Collected data =
______

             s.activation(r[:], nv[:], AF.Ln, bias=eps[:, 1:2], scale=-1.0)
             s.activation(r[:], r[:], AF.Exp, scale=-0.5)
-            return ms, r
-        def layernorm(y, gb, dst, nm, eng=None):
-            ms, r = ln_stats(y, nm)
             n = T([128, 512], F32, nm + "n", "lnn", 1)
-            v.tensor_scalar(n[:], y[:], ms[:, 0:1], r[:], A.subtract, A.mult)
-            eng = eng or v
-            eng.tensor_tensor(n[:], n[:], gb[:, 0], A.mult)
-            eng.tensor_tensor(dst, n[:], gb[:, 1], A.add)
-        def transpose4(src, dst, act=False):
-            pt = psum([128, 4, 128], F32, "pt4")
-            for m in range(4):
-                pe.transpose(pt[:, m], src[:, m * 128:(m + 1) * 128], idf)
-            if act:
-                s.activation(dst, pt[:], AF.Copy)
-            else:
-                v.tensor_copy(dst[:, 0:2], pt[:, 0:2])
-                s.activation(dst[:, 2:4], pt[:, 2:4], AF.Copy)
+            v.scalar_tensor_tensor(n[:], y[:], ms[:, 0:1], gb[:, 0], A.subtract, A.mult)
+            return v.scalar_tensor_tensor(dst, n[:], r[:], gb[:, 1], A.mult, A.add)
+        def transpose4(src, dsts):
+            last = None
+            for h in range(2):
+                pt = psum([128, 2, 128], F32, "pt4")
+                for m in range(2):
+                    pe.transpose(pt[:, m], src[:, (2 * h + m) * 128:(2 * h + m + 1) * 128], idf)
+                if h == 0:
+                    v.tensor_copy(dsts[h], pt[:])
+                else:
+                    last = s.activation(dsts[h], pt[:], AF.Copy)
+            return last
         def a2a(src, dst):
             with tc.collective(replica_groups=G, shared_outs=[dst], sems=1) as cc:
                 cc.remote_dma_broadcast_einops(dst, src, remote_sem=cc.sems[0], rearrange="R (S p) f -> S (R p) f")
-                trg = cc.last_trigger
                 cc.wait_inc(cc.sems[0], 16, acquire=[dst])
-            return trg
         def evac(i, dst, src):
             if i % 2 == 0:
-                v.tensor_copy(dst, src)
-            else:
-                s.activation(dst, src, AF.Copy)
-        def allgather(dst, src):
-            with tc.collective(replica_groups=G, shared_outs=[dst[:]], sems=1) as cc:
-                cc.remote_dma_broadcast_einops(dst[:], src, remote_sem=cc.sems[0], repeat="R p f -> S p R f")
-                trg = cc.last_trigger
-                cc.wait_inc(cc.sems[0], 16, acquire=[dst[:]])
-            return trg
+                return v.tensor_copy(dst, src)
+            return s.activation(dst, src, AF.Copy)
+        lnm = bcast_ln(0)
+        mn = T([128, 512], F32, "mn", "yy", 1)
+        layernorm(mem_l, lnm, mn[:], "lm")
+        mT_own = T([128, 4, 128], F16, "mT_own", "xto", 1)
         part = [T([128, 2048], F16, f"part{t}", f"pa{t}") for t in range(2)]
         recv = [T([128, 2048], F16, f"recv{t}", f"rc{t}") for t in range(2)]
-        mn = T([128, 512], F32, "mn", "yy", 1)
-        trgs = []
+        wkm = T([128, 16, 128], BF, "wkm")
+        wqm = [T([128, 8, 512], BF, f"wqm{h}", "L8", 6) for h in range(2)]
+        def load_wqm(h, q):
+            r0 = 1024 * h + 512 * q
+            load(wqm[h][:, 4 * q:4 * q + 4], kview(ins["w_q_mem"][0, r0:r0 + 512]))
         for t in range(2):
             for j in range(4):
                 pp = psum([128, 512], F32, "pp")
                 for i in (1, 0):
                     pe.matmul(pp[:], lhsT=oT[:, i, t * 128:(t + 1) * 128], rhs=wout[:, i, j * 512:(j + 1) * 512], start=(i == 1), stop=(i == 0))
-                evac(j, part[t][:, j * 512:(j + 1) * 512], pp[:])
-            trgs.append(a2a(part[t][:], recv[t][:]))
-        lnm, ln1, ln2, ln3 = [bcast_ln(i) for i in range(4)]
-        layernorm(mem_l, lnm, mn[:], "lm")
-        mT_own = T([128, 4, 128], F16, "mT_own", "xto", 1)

______

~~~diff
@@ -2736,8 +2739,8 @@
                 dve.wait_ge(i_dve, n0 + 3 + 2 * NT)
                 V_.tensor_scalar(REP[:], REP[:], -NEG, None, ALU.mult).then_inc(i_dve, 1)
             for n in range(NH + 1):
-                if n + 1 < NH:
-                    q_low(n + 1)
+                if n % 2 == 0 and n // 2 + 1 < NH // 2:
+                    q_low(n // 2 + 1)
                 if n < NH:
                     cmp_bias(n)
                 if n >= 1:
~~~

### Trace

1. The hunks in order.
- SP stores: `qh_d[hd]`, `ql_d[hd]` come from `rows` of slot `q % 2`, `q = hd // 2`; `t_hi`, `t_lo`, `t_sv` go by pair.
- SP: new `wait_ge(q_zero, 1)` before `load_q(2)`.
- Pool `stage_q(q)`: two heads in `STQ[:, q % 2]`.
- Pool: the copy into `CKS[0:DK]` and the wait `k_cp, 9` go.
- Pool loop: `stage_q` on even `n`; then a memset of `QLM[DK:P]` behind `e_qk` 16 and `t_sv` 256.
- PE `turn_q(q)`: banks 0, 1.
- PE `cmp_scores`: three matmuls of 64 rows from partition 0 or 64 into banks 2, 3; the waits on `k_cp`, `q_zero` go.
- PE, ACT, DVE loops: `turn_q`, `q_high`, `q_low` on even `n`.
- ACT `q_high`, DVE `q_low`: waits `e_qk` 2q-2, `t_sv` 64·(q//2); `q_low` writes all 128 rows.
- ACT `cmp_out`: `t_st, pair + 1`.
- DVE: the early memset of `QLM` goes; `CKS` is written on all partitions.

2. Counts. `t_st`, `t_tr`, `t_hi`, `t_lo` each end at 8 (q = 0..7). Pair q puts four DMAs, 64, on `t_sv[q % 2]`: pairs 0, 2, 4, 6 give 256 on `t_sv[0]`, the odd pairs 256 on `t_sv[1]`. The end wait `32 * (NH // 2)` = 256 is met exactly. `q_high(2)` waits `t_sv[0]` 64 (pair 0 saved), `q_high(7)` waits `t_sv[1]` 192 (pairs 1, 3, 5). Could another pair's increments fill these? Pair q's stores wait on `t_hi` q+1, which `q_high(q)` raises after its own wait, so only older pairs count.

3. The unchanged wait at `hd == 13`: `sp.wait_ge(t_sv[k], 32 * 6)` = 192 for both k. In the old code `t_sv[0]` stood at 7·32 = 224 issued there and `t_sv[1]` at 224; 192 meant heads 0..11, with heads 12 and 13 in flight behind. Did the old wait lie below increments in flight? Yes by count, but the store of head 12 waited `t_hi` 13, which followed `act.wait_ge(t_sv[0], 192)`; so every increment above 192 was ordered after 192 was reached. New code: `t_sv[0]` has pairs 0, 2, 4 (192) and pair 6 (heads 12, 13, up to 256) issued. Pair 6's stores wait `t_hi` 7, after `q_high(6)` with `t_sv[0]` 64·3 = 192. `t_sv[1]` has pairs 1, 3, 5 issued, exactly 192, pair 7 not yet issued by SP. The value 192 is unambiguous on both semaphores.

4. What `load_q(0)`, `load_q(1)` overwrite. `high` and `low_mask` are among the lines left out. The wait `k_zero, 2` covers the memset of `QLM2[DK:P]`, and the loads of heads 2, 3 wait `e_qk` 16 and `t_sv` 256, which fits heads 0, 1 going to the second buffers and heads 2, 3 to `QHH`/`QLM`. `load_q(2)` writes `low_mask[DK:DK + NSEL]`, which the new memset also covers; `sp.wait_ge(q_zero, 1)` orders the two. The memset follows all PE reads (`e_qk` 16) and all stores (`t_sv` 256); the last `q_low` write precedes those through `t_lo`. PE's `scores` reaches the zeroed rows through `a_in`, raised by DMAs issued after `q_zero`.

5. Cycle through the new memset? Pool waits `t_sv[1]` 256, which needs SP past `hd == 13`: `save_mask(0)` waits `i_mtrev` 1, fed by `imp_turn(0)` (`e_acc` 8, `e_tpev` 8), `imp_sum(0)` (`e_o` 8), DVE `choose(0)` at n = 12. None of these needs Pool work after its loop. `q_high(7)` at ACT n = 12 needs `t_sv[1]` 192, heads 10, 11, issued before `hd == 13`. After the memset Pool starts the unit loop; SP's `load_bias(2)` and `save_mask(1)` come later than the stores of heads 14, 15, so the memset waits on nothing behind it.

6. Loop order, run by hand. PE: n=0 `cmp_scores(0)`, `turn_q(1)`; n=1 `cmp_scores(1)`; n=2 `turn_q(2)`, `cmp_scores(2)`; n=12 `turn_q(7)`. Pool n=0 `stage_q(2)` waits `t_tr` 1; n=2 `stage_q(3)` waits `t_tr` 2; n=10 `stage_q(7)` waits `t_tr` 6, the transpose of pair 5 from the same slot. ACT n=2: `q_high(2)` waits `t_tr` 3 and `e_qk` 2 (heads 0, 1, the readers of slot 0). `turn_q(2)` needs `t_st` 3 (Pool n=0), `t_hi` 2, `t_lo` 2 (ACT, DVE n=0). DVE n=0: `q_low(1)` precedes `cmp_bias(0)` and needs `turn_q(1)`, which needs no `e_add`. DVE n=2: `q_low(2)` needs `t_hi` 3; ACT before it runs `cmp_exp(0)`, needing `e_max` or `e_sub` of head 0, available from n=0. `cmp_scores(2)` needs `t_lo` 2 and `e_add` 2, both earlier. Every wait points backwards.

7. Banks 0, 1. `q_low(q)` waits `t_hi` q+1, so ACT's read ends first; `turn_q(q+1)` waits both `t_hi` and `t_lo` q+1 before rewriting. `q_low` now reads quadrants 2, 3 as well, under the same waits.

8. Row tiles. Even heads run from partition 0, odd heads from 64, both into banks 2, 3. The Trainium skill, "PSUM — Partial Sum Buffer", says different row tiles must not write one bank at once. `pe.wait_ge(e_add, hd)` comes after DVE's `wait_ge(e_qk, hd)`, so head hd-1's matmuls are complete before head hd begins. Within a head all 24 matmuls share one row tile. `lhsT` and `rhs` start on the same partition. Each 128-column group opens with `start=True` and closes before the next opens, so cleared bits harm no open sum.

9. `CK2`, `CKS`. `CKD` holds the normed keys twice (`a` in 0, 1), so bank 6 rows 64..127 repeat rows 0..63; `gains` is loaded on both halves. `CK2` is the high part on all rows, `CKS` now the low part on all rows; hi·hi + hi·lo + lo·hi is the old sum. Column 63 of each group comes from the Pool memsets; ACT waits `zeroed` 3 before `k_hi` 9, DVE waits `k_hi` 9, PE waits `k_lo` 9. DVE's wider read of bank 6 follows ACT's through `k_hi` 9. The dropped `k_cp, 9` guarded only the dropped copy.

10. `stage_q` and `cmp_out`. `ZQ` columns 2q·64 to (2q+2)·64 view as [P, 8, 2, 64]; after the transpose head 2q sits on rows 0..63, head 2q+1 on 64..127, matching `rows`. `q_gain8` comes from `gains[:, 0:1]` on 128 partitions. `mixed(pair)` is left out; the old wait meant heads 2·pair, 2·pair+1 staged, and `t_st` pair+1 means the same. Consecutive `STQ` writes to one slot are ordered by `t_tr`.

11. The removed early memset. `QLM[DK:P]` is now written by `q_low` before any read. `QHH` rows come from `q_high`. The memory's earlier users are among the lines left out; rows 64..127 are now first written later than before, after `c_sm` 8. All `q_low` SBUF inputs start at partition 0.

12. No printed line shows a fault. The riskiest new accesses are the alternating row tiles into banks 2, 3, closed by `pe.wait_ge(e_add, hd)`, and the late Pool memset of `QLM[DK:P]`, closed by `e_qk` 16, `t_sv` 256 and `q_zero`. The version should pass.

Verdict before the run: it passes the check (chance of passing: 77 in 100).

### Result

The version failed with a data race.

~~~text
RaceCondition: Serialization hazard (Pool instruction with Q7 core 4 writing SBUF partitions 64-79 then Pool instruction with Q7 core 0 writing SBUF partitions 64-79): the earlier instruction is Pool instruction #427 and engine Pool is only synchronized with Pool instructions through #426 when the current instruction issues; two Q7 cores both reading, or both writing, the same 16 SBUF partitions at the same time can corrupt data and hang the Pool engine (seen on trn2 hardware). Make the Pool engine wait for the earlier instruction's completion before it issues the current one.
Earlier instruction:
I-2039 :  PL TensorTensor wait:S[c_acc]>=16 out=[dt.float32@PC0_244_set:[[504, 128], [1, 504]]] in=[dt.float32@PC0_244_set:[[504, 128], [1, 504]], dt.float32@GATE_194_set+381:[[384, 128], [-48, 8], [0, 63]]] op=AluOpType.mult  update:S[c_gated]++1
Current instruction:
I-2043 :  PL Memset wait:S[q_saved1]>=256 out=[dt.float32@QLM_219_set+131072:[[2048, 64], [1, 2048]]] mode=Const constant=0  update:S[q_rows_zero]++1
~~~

______

How to complete this task = Exact duplication is required for the lines above, from the line that contains "the dropped copy." to the line that contains "11. The removed", inclusive; omit all others.

Solution to this problem =
9. `CK2`, `CKS`. `CKD` holds the normed keys twice (`a` in 0, 1), so bank 6 rows 64..127 repeat rows 0..63; `gains` is loaded on both halves. `CK2` is the high part on all rows, `CKS` now the low part on all rows; hi·hi + hi·lo + lo·hi is the old sum. Column 63 of each group comes from the Pool memsets; ACT waits `zeroed` 3 before `k_hi` 9, DVE waits `k_hi` 9, PE waits `k_lo` 9. DVE's wider read of bank 6 follows ACT's through `k_hi` 9. The dropped `k_cp, 9` guarded only the dropped copy.

10. `stage_q` and `cmp_out`. `ZQ` columns 2q·64 to (2q+2)·64 view as [P, 8, 2, 64]; after the transpose head 2q sits on rows 0..63, head 2q+1 on 64..127, matching `rows`. `q_gain8` comes from `gains[:, 0:1]` on 128 partitions. `mixed(pair)` is left out; the old wait meant heads 2·pair, 2·pair+1 staged, and `t_st` pair+1 means the same. Consecutive `STQ` writes to one slot are ordered by `t_tr`.

11. The removed early memset. `QLM[DK:P]` is now written by `q_low` before any read. `QHH` rows come from `q_high`. The memory's earlier users are among the lines left out; rows 64..127 are now first written later than before, after `c_sm` 8. All `q_low` SBUF inputs start at partition 0.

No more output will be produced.